§ **DIRECTIONS FOR THIS TASK**: For the data below, count the lines that have the string "once" and state that number by itself.

[Source records]
----------------------------------------

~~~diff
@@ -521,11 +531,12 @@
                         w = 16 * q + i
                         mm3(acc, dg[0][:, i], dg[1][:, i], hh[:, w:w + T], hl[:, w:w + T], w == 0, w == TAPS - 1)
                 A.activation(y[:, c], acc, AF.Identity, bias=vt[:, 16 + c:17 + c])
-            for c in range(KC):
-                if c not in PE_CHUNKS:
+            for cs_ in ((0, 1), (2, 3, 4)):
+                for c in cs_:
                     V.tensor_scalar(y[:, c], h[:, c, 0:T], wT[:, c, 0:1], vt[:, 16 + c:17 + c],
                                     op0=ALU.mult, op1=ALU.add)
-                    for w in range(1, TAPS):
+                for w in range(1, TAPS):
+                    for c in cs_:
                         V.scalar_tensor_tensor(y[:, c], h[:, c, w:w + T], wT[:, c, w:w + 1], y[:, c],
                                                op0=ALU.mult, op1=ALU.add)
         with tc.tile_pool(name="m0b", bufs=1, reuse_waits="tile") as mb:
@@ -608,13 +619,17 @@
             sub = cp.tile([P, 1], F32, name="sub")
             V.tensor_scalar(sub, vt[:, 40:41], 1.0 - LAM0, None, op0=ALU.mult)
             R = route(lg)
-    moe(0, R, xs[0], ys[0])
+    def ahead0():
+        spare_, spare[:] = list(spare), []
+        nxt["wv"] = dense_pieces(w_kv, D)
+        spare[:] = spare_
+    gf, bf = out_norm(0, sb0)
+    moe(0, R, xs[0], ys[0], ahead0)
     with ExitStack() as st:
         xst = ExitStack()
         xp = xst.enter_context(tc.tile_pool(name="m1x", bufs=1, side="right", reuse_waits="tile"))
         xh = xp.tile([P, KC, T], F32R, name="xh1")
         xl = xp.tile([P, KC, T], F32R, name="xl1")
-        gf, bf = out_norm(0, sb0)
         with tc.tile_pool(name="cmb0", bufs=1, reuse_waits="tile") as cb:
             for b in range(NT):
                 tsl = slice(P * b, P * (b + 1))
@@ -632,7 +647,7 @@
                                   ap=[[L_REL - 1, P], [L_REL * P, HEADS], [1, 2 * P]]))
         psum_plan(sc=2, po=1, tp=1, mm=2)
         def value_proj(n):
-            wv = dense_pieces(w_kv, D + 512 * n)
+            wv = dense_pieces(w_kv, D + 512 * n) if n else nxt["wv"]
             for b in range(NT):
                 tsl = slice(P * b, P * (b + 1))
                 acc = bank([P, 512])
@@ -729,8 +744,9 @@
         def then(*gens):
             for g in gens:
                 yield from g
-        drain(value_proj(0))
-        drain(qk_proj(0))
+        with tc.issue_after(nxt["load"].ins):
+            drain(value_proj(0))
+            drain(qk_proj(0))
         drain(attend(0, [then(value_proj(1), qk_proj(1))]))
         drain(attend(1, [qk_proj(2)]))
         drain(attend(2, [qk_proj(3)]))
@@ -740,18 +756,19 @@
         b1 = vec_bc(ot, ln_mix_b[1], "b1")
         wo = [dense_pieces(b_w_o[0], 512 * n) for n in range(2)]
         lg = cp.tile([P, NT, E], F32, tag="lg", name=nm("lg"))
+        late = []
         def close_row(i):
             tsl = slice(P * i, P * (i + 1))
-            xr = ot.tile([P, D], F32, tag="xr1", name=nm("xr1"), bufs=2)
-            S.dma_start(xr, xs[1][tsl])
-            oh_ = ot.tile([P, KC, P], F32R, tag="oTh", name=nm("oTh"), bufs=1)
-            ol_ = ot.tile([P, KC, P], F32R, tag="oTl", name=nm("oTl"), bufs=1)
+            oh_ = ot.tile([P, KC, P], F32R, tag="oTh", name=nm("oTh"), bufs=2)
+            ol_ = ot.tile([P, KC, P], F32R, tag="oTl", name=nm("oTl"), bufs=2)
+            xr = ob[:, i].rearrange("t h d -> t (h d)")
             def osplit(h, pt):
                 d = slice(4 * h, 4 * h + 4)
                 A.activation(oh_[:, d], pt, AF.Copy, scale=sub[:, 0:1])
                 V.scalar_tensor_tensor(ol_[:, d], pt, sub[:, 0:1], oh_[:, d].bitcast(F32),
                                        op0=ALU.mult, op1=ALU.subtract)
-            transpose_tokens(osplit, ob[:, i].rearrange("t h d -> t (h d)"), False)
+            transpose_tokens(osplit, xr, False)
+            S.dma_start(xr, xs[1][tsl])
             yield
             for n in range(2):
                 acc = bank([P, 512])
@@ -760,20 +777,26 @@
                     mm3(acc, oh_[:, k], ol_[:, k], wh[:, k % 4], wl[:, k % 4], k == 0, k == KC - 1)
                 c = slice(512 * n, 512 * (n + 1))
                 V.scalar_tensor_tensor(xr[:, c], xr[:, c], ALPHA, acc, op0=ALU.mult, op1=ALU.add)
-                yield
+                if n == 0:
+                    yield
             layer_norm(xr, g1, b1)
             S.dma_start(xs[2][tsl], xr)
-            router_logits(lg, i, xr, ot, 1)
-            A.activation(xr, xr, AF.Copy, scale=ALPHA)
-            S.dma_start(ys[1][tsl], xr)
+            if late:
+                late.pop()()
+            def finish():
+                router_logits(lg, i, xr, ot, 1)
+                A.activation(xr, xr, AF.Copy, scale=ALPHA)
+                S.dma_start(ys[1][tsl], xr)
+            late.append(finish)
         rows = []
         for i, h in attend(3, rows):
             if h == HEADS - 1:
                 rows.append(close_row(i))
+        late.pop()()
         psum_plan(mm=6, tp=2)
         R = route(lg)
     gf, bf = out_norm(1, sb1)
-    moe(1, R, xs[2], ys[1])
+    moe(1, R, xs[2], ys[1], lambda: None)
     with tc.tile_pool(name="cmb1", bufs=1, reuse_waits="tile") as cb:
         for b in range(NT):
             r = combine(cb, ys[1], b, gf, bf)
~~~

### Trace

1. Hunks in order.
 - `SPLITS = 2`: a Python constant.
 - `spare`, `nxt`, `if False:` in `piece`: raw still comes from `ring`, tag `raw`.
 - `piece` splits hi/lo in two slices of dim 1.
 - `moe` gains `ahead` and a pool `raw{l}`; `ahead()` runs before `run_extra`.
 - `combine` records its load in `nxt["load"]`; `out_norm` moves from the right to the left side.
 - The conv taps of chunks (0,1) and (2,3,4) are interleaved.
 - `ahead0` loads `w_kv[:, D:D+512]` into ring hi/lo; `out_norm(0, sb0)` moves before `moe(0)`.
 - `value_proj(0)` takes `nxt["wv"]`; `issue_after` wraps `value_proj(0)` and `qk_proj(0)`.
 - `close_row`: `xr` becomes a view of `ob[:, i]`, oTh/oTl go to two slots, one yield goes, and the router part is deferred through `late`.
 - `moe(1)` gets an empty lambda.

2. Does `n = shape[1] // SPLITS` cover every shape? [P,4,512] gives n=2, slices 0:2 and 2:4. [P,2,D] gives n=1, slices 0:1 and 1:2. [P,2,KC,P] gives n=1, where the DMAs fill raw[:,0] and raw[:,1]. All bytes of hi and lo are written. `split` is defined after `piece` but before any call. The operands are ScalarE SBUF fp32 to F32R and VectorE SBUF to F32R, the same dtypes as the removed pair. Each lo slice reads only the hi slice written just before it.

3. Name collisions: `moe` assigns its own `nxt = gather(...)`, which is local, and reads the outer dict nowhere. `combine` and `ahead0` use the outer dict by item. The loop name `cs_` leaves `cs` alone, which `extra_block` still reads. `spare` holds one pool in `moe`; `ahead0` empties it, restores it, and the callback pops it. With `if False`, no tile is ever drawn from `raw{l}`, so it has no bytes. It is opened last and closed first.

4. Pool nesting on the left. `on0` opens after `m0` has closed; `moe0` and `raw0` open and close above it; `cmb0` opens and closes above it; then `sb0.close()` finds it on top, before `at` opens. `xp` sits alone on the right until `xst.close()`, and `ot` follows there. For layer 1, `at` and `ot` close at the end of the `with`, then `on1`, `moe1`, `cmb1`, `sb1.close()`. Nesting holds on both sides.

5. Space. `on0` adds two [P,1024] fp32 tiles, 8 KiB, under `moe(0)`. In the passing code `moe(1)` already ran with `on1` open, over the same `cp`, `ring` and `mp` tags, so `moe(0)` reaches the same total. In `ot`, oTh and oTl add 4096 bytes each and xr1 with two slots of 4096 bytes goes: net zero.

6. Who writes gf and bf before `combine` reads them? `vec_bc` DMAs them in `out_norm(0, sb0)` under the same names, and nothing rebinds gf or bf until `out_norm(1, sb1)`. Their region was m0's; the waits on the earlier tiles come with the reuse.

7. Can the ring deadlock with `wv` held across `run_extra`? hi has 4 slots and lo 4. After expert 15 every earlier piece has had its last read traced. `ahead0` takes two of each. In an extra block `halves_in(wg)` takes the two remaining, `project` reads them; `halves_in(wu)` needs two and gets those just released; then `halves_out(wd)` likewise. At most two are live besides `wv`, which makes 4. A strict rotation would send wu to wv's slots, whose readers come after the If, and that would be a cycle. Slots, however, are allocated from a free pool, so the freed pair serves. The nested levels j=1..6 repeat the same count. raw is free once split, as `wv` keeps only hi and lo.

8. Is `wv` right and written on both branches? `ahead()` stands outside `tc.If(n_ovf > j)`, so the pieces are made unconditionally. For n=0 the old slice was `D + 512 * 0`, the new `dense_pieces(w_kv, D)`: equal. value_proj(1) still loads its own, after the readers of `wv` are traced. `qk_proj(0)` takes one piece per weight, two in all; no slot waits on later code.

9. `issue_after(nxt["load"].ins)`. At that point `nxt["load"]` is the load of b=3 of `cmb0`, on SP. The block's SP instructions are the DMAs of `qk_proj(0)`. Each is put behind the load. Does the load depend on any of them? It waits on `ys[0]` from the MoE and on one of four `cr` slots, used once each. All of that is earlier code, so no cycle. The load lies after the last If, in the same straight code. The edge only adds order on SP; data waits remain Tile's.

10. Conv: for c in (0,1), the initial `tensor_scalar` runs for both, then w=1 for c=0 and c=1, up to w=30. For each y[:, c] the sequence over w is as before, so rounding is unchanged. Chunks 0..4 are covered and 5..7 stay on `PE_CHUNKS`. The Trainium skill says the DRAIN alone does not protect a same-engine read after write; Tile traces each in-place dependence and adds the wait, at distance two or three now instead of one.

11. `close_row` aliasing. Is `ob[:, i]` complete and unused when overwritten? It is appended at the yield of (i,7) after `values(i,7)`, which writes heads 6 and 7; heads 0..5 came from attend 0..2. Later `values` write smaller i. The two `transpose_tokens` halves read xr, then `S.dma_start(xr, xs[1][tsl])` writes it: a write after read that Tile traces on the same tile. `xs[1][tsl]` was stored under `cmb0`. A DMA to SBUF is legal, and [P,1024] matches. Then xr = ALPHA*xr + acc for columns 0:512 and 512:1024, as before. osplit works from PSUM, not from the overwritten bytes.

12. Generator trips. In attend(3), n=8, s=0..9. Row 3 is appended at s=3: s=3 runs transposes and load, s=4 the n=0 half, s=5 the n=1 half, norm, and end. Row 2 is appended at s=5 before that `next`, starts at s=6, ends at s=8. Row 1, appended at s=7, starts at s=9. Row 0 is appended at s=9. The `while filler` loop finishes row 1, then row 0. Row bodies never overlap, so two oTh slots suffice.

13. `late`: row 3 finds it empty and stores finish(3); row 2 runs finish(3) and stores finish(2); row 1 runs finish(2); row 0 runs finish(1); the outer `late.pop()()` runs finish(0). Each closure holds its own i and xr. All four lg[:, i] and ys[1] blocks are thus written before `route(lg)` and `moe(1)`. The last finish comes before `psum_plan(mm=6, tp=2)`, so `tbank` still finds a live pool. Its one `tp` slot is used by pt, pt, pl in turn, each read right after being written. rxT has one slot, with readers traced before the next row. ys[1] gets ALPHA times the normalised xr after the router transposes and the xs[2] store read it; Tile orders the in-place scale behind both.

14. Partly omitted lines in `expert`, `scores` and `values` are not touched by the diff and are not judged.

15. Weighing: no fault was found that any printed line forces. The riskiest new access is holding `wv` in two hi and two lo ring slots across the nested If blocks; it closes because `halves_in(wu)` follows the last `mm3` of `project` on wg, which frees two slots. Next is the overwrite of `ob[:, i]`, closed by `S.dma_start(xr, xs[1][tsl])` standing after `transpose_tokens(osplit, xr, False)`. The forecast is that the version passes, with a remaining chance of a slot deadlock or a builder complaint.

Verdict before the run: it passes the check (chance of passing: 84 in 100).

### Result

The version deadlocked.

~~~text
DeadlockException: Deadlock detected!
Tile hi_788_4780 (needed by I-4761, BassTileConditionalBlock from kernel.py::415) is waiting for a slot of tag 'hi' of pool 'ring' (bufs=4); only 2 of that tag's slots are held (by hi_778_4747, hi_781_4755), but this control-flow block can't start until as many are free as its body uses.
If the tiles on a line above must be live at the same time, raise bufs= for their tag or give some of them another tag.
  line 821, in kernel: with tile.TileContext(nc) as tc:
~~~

----------------------------------------

§ **ANSWER SPACE**: 2